» **TASK TO CARRY OUT**: Please retype all the data below exactly, line for line.

» **DATA IN THIS EXERCISE**:
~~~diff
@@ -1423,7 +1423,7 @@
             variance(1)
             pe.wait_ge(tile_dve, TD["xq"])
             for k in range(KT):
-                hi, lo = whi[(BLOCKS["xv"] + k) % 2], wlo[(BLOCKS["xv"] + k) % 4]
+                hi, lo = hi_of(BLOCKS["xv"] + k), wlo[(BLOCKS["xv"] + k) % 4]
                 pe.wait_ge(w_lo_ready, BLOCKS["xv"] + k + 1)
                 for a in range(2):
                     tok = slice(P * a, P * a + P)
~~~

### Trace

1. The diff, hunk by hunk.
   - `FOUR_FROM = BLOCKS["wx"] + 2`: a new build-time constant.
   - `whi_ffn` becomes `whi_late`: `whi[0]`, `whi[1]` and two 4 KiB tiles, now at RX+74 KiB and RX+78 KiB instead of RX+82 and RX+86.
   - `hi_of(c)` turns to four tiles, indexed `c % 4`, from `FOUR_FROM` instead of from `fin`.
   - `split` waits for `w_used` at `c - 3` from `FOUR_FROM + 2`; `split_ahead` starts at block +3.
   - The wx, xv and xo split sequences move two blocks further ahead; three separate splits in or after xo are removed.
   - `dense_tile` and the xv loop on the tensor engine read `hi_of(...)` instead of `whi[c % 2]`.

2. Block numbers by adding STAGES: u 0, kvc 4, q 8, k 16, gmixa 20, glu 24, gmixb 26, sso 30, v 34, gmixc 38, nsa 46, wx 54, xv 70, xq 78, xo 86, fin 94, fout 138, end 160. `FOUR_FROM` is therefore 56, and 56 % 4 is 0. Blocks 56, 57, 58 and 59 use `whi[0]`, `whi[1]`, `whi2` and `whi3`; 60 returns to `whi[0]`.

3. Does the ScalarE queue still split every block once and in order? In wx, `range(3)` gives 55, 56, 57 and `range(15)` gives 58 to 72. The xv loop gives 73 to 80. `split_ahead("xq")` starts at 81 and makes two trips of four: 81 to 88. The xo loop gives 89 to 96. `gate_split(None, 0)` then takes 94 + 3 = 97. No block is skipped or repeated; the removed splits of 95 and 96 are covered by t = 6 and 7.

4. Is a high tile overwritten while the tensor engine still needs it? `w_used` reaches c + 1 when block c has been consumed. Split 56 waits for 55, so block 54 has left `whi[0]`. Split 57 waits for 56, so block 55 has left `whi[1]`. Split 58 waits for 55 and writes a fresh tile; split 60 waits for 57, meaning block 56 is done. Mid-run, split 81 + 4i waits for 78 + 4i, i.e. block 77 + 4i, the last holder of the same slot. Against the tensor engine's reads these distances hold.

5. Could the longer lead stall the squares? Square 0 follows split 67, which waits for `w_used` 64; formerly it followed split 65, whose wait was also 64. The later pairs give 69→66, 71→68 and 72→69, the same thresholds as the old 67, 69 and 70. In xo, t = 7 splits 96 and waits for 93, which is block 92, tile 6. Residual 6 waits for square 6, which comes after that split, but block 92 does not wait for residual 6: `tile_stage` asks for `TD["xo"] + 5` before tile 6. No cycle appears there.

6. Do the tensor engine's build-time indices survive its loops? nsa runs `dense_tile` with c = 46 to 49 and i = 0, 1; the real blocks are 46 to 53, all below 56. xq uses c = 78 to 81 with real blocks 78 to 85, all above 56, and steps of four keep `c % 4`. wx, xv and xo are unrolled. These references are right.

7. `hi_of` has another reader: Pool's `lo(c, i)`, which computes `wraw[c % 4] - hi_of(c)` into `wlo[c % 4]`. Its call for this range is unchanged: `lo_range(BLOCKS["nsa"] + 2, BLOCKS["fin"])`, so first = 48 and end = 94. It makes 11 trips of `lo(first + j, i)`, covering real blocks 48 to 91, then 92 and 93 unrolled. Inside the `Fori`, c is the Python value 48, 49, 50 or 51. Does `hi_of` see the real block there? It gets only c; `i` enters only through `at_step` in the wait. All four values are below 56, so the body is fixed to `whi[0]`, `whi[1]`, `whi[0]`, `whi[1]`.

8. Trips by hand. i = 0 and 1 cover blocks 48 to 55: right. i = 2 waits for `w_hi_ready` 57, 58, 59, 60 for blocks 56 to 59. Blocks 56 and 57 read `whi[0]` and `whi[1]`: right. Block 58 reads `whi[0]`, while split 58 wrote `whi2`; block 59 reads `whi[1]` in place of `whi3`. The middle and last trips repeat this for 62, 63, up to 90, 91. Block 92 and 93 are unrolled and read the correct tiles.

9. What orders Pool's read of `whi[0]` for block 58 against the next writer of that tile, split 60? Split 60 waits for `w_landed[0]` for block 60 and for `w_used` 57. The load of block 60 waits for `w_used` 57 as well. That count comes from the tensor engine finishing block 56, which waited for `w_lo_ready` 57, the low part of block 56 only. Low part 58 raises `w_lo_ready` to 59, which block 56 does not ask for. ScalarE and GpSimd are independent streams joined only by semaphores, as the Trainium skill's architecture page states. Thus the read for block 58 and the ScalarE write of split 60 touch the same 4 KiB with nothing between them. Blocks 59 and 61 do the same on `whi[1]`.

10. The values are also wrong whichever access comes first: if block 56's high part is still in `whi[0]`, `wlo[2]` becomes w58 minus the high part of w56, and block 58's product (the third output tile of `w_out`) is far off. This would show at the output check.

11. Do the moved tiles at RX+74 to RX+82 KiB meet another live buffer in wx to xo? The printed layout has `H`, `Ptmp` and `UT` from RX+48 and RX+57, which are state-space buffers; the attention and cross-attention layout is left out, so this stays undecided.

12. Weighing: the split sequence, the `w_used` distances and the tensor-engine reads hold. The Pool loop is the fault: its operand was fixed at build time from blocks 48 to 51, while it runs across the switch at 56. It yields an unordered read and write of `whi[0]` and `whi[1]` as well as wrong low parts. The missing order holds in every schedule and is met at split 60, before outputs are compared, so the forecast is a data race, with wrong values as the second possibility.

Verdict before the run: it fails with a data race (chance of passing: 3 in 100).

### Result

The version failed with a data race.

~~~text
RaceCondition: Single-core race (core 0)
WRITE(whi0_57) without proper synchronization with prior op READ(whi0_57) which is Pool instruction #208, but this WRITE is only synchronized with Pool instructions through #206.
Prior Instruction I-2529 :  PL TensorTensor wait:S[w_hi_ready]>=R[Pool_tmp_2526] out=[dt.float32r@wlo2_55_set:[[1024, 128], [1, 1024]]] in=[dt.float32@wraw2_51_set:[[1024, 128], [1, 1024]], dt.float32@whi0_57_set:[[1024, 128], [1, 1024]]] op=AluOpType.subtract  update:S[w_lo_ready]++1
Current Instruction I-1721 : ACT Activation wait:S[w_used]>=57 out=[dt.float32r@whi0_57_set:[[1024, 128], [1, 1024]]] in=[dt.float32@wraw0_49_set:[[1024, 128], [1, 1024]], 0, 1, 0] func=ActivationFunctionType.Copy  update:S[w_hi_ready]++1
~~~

» **EXERCISE RESPONSE**:
~~~diff
@@ -1423,7 +1423,7 @@
             variance(1)
             pe.wait_ge(tile_dve, TD["xq"])
             for k in range(KT):
-                hi, lo = whi[(BLOCKS["xv"] + k) % 2], wlo[(BLOCKS["xv"] + k) % 4]
+                hi, lo = hi_of(BLOCKS["xv"] + k), wlo[(BLOCKS["xv"] + k) % 4]
                 pe.wait_ge(w_lo_ready, BLOCKS["xv"] + k + 1)
                 for a in range(2):
                     tok = slice(P * a, P * a + P)
~~~

### Trace

1. The diff, hunk by hunk.
   - `FOUR_FROM = BLOCKS["wx"] + 2`: a new build-time constant.
   - `whi_ffn` becomes `whi_late`: `whi[0]`, `whi[1]` and two 4 KiB tiles, now at RX+74 KiB and RX+78 KiB instead of RX+82 and RX+86.
   - `hi_of(c)` turns to four tiles, indexed `c % 4`, from `FOUR_FROM` instead of from `fin`.
   - `split` waits for `w_used` at `c - 3` from `FOUR_FROM + 2`; `split_ahead` starts at block +3.
   - The wx, xv and xo split sequences move two blocks further ahead; three separate splits in or after xo are removed.
   - `dense_tile` and the xv loop on the tensor engine read `hi_of(...)` instead of `whi[c % 2]`.

2. Block numbers by adding STAGES: u 0, kvc 4, q 8, k 16, gmixa 20, glu 24, gmixb 26, sso 30, v 34, gmixc 38, nsa 46, wx 54, xv 70, xq 78, xo 86, fin 94, fout 138, end 160. `FOUR_FROM` is therefore 56, and 56 % 4 is 0. Blocks 56, 57, 58 and 59 use `whi[0]`, `whi[1]`, `whi2` and `whi3`; 60 returns to `whi[0]`.

3. Does the ScalarE queue still split every block once and in order? In wx, `range(3)` gives 55, 56, 57 and `range(15)` gives 58 to 72. The xv loop gives 73 to 80. `split_ahead("xq")` starts at 81 and makes two trips of four: 81 to 88. The xo loop gives 89 to 96. `gate_split(None, 0)` then takes 94 + 3 = 97. No block is skipped or repeated; the removed splits of 95 and 96 are covered by t = 6 and 7.

4. Is a high tile overwritten while the tensor engine still needs it? `w_used` reaches c + 1 when block c has been consumed. Split 56 waits for 55, so block 54 has left `whi[0]`. Split 57 waits for 56, so block 55 has left `whi[1]`. Split 58 waits for 55 and writes a fresh tile; split 60 waits for 57, meaning block 56 is done. Mid-run, split 81 + 4i waits for 78 + 4i, i.e. block 77 + 4i, the last holder of the same slot. Against the tensor engine's reads these distances hold.

5. Could the longer lead stall the squares? Square 0 follows split 67, which waits for `w_used` 64; formerly it followed split 65, whose wait was also 64. The later pairs give 69→66, 71→68 and 72→69, the same thresholds as the old 67, 69 and 70. In xo, t = 7 splits 96 and waits for 93, which is block 92, tile 6. Residual 6 waits for square 6, which comes after that split, but block 92 does not wait for residual 6: `tile_stage` asks for `TD["xo"] + 5` before tile 6. No cycle appears there.

6. Do the tensor engine's build-time indices survive its loops? nsa runs `dense_tile` with c = 46 to 49 and i = 0, 1; the real blocks are 46 to 53, all below 56. xq uses c = 78 to 81 with real blocks 78 to 85, all above 56, and steps of four keep `c % 4`. wx, xv and xo are unrolled. These references are right.

7. `hi_of` has another reader: Pool's `lo(c, i)`, which computes `wraw[c % 4] - hi_of(c)` into `wlo[c % 4]`. Its call for this range is unchanged: `lo_range(BLOCKS["nsa"] + 2, BLOCKS["fin"])`, so first = 48 and end = 94. It makes 11 trips of `lo(first + j, i)`, covering real blocks 48 to 91, then 92 and 93 unrolled. Inside the `Fori`, c is the Python value 48, 49, 50 or 51. Does `hi_of` see the real block there? It gets only c; `i` enters only through `at_step` in the wait. All four values are below 56, so the body is fixed to `whi[0]`, `whi[1]`, `whi[0]`, `whi[1]`.

8. Trips by hand. i = 0 and 1 cover blocks 48 to 55: right. i = 2 waits for `w_hi_ready` 57, 58, 59, 60 for blocks 56 to 59. Blocks 56 and 57 read `whi[0]` and `whi[1]`: right. Block 58 reads `whi[0]`, while split 58 wrote `whi2`; block 59 reads `whi[1]` in place of `whi3`. The middle and last trips repeat this for 62, 63, up to 90, 91. Block 92 and 93 are unrolled and read the correct tiles.

9. What orders Pool's read of `whi[0]` for block 58 against the next writer of that tile, split 60? Split 60 waits for `w_landed[0]` for block 60 and for `w_used` 57. The load of block 60 waits for `w_used` 57 as well. That count comes from the tensor engine finishing block 56, which waited for `w_lo_ready` 57, the low part of block 56 only. Low part 58 raises `w_lo_ready` to 59, which block 56 does not ask for. ScalarE and GpSimd are independent streams joined only by semaphores, as the Trainium skill's architecture page states. Thus the read for block 58 and the ScalarE write of split 60 touch the same 4 KiB with nothing between them. Blocks 59 and 61 do the same on `whi[1]`.

10. The values are also wrong whichever access comes first: if block 56's high part is still in `whi[0]`, `wlo[2]` becomes w58 minus the high part of w56, and block 58's product (the third output tile of `w_out`) is far off. This would show at the output check.

11. Do the moved tiles at RX+74 to RX+82 KiB meet another live buffer in wx to xo? The printed layout has `H`, `Ptmp` and `UT` from RX+48 and RX+57, which are state-space buffers; the attention and cross-attention layout is left out, so this stays undecided.

12. Weighing: the split sequence, the `w_used` distances and the tensor-engine reads hold. The Pool loop is the fault: its operand was fixed at build time from blocks 48 to 51, while it runs across the switch at 56. It yields an unordered read and write of `whi[0]` and `whi[1]` as well as wrong low parts. The missing order holds in every schedule and is met at split 60, before outputs are compared, so the forecast is a data race, with wrong values as the second possibility.

Verdict before the run: it fails with a data race (chance of passing: 3 in 100).

### Result

The version failed with a data race.

~~~text
RaceCondition: Single-core race (core 0)
WRITE(whi0_57) without proper synchronization with prior op READ(whi0_57) which is Pool instruction #208, but this WRITE is only synchronized with Pool instructions through #206.
Prior Instruction I-2529 :  PL TensorTensor wait:S[w_hi_ready]>=R[Pool_tmp_2526] out=[dt.float32r@wlo2_55_set:[[1024, 128], [1, 1024]]] in=[dt.float32@wraw2_51_set:[[1024, 128], [1, 1024]], dt.float32@whi0_57_set:[[1024, 128], [1, 1024]]] op=AluOpType.subtract  update:S[w_lo_ready]++1
Current Instruction I-1721 : ACT Activation wait:S[w_used]>=57 out=[dt.float32r@whi0_57_set:[[1024, 128], [1, 1024]]] in=[dt.float32@wraw0_49_set:[[1024, 128], [1, 1024]], 0, 1, 0] func=ActivationFunctionType.Copy  update:S[w_hi_ready]++1
~~~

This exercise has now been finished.